#### Data in this exercise ####
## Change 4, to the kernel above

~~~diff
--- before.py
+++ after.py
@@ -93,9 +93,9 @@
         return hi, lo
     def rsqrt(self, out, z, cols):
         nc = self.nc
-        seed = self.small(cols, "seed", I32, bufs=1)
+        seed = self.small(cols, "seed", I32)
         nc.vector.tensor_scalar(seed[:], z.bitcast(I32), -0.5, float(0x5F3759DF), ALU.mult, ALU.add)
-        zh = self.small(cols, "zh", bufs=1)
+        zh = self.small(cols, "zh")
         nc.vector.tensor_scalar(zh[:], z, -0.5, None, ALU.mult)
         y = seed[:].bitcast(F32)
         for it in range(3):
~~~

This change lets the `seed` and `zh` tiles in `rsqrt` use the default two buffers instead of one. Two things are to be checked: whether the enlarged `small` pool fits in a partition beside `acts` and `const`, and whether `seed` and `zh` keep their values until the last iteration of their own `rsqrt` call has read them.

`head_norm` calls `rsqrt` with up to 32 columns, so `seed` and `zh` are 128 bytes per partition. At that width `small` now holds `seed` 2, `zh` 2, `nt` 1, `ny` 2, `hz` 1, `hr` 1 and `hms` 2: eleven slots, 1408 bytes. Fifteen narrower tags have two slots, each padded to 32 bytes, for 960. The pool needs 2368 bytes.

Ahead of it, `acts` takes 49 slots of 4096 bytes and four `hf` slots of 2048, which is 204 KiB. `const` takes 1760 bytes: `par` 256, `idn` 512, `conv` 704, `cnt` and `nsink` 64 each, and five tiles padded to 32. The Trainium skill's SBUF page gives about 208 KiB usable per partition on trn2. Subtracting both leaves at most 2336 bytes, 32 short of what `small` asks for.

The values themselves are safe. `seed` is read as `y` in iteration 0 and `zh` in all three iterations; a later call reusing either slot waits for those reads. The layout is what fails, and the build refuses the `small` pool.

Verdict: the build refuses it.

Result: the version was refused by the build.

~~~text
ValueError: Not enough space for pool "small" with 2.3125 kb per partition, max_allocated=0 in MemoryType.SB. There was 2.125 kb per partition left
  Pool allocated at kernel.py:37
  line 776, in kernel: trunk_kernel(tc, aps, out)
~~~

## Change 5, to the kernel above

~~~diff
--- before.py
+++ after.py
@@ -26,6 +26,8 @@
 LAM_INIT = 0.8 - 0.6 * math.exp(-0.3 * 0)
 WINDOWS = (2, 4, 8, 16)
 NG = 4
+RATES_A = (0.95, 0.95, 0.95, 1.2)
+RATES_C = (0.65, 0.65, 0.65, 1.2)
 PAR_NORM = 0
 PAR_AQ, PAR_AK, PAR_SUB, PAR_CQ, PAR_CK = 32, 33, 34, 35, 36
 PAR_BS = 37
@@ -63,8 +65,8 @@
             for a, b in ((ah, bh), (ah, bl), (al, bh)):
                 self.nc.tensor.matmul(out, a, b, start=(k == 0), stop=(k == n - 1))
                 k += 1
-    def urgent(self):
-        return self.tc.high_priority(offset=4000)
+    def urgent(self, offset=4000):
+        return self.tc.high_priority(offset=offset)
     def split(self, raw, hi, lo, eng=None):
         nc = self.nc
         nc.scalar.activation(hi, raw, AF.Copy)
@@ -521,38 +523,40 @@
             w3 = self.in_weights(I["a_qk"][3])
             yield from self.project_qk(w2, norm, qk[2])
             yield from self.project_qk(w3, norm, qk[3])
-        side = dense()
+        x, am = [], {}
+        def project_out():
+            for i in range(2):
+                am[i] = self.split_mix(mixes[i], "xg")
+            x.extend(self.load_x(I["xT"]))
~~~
####
__Activity__
Take the listing above from its first line through the line containing "takes 49 slots", and transcribe that stretch exactly, with no other lines.

__Result__
## Change 4, to the kernel above

~~~diff
--- before.py
+++ after.py
@@ -93,9 +93,9 @@
         return hi, lo
     def rsqrt(self, out, z, cols):
         nc = self.nc
-        seed = self.small(cols, "seed", I32, bufs=1)
+        seed = self.small(cols, "seed", I32)
         nc.vector.tensor_scalar(seed[:], z.bitcast(I32), -0.5, float(0x5F3759DF), ALU.mult, ALU.add)
-        zh = self.small(cols, "zh", bufs=1)
+        zh = self.small(cols, "zh")
         nc.vector.tensor_scalar(zh[:], z, -0.5, None, ALU.mult)
         y = seed[:].bitcast(F32)
         for it in range(3):
~~~

This change lets the `seed` and `zh` tiles in `rsqrt` use the default two buffers instead of one. Two things are to be checked: whether the enlarged `small` pool fits in a partition beside `acts` and `const`, and whether `seed` and `zh` keep their values until the last iteration of their own `rsqrt` call has read them.

`head_norm` calls `rsqrt` with up to 32 columns, so `seed` and `zh` are 128 bytes per partition. At that width `small` now holds `seed` 2, `zh` 2, `nt` 1, `ny` 2, `hz` 1, `hr` 1 and `hms` 2: eleven slots, 1408 bytes. Fifteen narrower tags have two slots, each padded to 32 bytes, for 960. The pool needs 2368 bytes.

Ahead of it, `acts` takes 49 slots of 4096 bytes and four `hf` slots of 2048, which is 204 KiB. `const` takes 1760 bytes: `par` 256, `idn` 512, `conv` 704, `cnt` and `nsink` 64 each, and five tiles padded to 32. The Trainium skill's SBUF page gives about 208 KiB usable per partition on trn2. Subtracting both leaves at most 2336 bytes, 32 short of what `small` asks for.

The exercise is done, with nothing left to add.